> [DATA IN THIS EXERCISE]
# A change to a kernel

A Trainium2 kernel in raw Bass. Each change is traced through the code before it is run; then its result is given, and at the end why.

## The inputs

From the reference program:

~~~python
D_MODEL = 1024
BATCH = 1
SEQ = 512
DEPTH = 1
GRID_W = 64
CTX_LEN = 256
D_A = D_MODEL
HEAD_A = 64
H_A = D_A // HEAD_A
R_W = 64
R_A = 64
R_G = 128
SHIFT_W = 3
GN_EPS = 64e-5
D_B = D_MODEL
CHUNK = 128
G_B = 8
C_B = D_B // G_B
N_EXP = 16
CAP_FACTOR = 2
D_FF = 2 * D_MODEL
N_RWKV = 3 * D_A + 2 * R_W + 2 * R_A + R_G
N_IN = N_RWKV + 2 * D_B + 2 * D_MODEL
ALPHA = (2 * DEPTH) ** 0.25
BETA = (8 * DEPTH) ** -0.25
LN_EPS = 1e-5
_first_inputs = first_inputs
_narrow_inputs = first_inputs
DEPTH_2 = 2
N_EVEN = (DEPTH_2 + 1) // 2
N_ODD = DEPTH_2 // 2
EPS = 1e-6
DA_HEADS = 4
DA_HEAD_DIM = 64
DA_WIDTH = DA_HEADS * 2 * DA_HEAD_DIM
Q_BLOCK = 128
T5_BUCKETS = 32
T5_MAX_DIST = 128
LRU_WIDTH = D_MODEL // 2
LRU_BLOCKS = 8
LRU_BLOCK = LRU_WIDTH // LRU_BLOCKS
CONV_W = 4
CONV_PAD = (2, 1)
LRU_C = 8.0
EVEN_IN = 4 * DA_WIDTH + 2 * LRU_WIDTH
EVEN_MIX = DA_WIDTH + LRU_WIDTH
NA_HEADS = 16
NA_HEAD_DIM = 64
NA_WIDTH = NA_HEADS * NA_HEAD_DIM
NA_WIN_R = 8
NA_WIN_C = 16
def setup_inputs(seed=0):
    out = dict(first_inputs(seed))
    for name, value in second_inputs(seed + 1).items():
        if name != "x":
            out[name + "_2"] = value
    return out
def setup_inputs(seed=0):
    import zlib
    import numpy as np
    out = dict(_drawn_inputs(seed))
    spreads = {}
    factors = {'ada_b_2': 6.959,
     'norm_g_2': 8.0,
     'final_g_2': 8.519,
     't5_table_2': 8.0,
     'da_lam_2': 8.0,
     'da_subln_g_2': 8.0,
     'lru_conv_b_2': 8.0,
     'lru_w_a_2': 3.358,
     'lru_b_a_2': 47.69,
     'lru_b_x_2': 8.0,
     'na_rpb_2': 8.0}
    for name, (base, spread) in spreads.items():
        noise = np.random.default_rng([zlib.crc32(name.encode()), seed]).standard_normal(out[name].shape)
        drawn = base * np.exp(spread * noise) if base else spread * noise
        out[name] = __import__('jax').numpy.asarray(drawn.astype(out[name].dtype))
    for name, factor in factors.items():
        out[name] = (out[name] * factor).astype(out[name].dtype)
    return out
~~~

> [TASK DESCRIPTION] Starting at the line above that holds "C_B = D_B // G_B" and ending at the line that holds "EVEN_IN = 4 * DA_WIDTH + 2 * LRU_WIDTH", transcribe each line exactly and include no other lines.

> [OUTPUT]
C_B = D_B // G_B
N_EXP = 16
CAP_FACTOR = 2
D_FF = 2 * D_MODEL
N_RWKV = 3 * D_A + 2 * R_W + 2 * R_A + R_G
N_IN = N_RWKV + 2 * D_B + 2 * D_MODEL
ALPHA = (2 * DEPTH) ** 0.25
BETA = (8 * DEPTH) ** -0.25
LN_EPS = 1e-5
_first_inputs = first_inputs
_narrow_inputs = first_inputs
DEPTH_2 = 2
N_EVEN = (DEPTH_2 + 1) // 2
N_ODD = DEPTH_2 // 2
EPS = 1e-6
DA_HEADS = 4
DA_HEAD_DIM = 64
DA_WIDTH = DA_HEADS * 2 * DA_HEAD_DIM
Q_BLOCK = 128
T5_BUCKETS = 32
T5_MAX_DIST = 128
LRU_WIDTH = D_MODEL // 2
LRU_BLOCKS = 8
LRU_BLOCK = LRU_WIDTH // LRU_BLOCKS
CONV_W = 4
CONV_PAD = (2, 1)
LRU_C = 8.0
EVEN_IN = 4 * DA_WIDTH + 2 * LRU_WIDTH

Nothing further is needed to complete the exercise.